▶ _What needs to be done_:
Nothing after the line containing "### What was edited?" belongs in the answer; write out exactly every line from the start of the material up to it, including it.

▶ _Given records_:
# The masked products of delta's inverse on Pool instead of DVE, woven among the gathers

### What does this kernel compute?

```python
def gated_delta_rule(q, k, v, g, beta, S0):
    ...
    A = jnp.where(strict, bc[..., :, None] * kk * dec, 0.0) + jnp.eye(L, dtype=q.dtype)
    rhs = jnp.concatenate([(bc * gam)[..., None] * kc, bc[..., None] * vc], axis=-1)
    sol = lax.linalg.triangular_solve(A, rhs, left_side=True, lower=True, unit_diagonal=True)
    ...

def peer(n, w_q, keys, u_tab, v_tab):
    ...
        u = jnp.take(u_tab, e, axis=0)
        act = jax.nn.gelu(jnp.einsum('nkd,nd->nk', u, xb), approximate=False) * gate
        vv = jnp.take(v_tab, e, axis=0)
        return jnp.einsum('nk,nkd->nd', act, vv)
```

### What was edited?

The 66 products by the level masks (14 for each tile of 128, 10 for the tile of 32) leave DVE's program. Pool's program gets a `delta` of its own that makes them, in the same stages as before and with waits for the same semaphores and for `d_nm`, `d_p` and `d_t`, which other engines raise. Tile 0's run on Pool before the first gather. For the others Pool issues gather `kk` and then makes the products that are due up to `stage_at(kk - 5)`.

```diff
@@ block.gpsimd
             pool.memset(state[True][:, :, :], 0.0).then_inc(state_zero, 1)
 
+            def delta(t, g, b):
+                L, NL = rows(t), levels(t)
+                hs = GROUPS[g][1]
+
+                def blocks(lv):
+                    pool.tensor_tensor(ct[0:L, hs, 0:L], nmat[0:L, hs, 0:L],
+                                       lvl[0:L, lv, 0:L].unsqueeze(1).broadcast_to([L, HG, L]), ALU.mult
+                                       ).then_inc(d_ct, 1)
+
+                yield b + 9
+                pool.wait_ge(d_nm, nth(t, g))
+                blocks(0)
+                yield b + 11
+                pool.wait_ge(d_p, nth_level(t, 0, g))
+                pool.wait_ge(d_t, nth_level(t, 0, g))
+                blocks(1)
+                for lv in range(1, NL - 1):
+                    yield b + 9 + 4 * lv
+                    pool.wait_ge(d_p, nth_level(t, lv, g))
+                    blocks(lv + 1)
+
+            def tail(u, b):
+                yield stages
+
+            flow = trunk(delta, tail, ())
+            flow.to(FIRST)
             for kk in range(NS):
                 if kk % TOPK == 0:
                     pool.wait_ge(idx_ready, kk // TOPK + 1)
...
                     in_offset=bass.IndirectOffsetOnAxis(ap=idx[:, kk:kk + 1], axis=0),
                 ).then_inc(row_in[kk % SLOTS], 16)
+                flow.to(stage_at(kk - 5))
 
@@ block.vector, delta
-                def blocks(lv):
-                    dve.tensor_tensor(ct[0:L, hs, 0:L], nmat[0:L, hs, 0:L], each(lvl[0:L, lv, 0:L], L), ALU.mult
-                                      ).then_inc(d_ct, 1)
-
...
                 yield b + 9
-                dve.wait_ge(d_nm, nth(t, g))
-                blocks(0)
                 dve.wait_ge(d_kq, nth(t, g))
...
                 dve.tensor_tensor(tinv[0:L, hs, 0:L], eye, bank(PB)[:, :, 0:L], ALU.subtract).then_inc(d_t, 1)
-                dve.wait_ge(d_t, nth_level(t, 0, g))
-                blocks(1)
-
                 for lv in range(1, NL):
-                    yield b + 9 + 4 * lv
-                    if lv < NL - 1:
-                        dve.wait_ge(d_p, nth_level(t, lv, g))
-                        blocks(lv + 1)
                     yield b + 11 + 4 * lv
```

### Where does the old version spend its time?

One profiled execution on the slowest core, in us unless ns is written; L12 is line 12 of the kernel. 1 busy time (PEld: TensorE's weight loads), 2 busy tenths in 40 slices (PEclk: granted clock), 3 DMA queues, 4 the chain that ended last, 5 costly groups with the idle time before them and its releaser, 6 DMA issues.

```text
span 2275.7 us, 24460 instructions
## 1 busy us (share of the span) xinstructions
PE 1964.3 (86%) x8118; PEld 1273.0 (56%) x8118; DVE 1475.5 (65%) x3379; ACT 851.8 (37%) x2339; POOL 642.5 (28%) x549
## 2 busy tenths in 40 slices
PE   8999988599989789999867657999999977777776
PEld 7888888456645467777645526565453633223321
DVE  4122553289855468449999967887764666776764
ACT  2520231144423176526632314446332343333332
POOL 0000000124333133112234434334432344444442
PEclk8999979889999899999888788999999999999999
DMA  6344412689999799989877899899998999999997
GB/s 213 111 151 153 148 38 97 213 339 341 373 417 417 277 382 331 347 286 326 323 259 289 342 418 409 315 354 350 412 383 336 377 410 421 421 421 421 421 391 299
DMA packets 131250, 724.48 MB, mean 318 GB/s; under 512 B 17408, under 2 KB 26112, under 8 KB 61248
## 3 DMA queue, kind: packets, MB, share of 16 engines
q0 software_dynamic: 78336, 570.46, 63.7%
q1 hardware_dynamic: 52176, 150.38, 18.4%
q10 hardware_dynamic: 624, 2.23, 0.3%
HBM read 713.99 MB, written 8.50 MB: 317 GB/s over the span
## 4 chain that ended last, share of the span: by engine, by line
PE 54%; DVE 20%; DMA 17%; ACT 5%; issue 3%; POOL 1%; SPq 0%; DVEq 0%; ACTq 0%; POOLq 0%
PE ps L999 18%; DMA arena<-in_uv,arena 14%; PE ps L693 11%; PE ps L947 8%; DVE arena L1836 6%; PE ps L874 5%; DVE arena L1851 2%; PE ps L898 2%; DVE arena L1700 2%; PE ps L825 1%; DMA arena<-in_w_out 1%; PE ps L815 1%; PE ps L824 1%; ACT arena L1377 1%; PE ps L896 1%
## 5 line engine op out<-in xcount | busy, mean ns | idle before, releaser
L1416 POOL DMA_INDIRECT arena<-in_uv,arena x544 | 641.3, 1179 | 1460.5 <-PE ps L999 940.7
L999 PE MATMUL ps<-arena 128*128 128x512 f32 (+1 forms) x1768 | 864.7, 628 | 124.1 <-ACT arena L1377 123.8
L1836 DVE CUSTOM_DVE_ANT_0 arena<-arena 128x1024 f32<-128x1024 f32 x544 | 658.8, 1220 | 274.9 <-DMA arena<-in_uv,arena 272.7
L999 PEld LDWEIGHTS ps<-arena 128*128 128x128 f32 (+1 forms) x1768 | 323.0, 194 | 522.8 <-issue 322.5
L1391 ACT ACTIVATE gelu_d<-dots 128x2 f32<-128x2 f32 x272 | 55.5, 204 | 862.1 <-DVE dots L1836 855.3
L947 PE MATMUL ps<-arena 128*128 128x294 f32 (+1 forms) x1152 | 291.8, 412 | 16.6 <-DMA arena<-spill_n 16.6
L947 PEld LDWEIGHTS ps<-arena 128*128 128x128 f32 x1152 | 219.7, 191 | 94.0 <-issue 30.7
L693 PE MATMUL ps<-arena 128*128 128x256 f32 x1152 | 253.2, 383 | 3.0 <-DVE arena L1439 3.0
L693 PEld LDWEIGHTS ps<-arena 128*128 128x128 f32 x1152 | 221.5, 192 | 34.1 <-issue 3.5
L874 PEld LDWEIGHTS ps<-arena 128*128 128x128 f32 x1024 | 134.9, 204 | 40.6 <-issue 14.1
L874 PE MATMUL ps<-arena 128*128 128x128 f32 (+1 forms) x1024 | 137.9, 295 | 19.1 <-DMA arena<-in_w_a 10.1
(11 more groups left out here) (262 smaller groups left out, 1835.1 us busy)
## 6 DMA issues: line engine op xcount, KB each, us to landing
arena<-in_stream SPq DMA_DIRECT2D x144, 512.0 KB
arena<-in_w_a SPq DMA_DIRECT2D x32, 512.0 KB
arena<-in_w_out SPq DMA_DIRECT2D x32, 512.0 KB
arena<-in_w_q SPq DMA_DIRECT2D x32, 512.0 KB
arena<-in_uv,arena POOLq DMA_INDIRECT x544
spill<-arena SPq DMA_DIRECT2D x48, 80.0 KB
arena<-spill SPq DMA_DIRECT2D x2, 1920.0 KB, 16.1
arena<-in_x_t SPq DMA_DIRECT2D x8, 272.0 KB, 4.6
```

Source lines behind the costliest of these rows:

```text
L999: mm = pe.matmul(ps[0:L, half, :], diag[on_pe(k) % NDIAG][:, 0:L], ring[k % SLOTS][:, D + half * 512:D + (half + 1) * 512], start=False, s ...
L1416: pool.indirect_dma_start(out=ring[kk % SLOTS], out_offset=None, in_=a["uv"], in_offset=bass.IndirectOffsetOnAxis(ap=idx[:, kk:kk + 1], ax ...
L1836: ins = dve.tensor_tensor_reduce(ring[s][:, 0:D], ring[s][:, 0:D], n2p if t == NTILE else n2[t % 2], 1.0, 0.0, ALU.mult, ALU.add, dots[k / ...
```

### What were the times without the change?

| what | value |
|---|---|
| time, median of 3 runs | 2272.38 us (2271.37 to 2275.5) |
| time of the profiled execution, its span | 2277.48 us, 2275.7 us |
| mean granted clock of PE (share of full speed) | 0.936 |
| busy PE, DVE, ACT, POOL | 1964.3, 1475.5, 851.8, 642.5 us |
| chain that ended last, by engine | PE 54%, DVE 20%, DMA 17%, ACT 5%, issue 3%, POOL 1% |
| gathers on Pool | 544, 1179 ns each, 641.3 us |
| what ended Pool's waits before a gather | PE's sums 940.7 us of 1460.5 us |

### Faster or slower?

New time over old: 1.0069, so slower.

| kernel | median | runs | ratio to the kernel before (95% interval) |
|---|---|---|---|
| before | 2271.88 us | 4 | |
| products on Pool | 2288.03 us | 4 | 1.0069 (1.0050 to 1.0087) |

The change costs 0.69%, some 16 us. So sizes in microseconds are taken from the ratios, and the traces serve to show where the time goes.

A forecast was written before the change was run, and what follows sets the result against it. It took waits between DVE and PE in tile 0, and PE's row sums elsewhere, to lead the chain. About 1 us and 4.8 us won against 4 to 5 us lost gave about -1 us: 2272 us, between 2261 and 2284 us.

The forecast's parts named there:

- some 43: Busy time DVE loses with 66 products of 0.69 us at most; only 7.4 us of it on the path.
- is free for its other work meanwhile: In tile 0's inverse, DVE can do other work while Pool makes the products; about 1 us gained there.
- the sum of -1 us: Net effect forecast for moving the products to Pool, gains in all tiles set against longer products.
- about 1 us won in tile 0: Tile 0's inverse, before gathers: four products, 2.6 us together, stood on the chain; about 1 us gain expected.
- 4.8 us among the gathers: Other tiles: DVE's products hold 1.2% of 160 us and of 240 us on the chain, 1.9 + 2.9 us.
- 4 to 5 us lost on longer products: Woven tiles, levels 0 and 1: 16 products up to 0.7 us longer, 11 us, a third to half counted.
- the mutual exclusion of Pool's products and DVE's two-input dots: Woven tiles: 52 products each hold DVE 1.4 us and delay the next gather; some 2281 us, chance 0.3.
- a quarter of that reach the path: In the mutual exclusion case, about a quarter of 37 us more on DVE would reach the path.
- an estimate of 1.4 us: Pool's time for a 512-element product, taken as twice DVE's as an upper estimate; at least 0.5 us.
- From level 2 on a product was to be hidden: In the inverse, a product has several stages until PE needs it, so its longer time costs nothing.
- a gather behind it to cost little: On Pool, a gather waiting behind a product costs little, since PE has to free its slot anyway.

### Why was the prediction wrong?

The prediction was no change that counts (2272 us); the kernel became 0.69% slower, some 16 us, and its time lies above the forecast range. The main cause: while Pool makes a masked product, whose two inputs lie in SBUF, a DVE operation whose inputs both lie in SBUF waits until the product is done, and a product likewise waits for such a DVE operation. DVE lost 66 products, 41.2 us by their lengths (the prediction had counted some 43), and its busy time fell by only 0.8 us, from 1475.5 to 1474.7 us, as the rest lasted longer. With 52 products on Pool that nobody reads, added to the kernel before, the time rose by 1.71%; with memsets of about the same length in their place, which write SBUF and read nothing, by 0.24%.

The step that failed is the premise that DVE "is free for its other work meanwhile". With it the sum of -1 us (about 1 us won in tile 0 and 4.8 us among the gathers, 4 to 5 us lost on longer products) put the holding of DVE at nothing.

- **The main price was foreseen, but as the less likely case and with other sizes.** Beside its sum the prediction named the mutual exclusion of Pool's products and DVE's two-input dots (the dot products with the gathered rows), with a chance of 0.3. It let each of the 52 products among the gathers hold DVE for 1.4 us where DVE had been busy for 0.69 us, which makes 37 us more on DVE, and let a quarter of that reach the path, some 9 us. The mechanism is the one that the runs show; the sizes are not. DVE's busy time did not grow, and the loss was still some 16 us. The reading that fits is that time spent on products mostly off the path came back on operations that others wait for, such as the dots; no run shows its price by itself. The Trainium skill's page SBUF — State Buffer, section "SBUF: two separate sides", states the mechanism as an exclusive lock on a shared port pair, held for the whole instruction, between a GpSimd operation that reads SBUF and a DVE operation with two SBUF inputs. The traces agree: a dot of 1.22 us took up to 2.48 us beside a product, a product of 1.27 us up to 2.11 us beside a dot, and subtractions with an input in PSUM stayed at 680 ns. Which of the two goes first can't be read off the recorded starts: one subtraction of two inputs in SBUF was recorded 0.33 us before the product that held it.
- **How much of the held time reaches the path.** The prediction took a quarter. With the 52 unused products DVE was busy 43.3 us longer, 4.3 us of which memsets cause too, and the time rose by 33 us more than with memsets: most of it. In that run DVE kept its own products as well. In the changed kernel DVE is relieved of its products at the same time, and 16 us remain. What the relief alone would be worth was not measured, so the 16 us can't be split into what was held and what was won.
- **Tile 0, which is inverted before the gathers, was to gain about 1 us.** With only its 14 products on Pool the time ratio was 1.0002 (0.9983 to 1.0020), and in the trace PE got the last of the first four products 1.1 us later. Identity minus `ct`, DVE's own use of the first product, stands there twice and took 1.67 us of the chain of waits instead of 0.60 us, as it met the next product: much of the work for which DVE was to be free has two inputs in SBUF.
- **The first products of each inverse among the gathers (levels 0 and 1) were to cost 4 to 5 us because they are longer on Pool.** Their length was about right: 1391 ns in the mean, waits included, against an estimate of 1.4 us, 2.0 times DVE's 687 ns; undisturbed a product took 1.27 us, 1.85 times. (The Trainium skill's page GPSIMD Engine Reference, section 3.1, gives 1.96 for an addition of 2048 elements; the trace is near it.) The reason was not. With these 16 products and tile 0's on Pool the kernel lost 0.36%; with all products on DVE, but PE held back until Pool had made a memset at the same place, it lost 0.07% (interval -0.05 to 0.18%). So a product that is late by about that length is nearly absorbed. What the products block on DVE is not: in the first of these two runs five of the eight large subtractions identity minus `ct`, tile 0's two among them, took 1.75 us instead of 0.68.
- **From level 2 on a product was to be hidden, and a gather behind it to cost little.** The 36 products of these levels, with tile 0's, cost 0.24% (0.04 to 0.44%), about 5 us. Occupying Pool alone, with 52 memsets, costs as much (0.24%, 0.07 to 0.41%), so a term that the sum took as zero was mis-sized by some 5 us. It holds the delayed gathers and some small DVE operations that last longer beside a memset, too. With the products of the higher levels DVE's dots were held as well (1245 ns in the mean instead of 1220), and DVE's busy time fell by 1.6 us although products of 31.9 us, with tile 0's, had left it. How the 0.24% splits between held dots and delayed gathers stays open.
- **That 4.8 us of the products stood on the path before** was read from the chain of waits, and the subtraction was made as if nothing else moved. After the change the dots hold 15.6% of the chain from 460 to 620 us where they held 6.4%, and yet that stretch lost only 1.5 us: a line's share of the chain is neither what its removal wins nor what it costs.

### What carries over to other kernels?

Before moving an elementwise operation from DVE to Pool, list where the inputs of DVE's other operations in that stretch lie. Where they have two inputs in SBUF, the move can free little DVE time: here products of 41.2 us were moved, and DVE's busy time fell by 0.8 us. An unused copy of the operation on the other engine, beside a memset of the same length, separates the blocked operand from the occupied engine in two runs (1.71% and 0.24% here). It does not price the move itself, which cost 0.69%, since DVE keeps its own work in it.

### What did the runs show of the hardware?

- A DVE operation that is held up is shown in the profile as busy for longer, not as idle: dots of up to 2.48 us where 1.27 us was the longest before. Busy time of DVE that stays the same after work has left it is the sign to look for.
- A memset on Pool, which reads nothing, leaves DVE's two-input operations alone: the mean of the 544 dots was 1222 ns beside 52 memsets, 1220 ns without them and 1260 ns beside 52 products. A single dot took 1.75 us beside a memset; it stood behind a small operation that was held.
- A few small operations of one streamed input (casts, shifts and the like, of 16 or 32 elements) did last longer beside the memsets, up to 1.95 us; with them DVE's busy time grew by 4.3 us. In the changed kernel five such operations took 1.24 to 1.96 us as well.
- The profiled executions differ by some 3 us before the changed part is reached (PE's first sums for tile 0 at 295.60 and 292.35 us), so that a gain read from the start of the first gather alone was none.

▶ _Written response_:
# The masked products of delta's inverse on Pool instead of DVE, woven among the gathers

### What does this kernel compute?

```python
def gated_delta_rule(q, k, v, g, beta, S0):
    ...
    A = jnp.where(strict, bc[..., :, None] * kk * dec, 0.0) + jnp.eye(L, dtype=q.dtype)
    rhs = jnp.concatenate([(bc * gam)[..., None] * kc, bc[..., None] * vc], axis=-1)
    sol = lax.linalg.triangular_solve(A, rhs, left_side=True, lower=True, unit_diagonal=True)
    ...

def peer(n, w_q, keys, u_tab, v_tab):
    ...
        u = jnp.take(u_tab, e, axis=0)
        act = jax.nn.gelu(jnp.einsum('nkd,nd->nk', u, xb), approximate=False) * gate
        vv = jnp.take(v_tab, e, axis=0)
        return jnp.einsum('nk,nkd->nd', act, vv)
```

### What was edited?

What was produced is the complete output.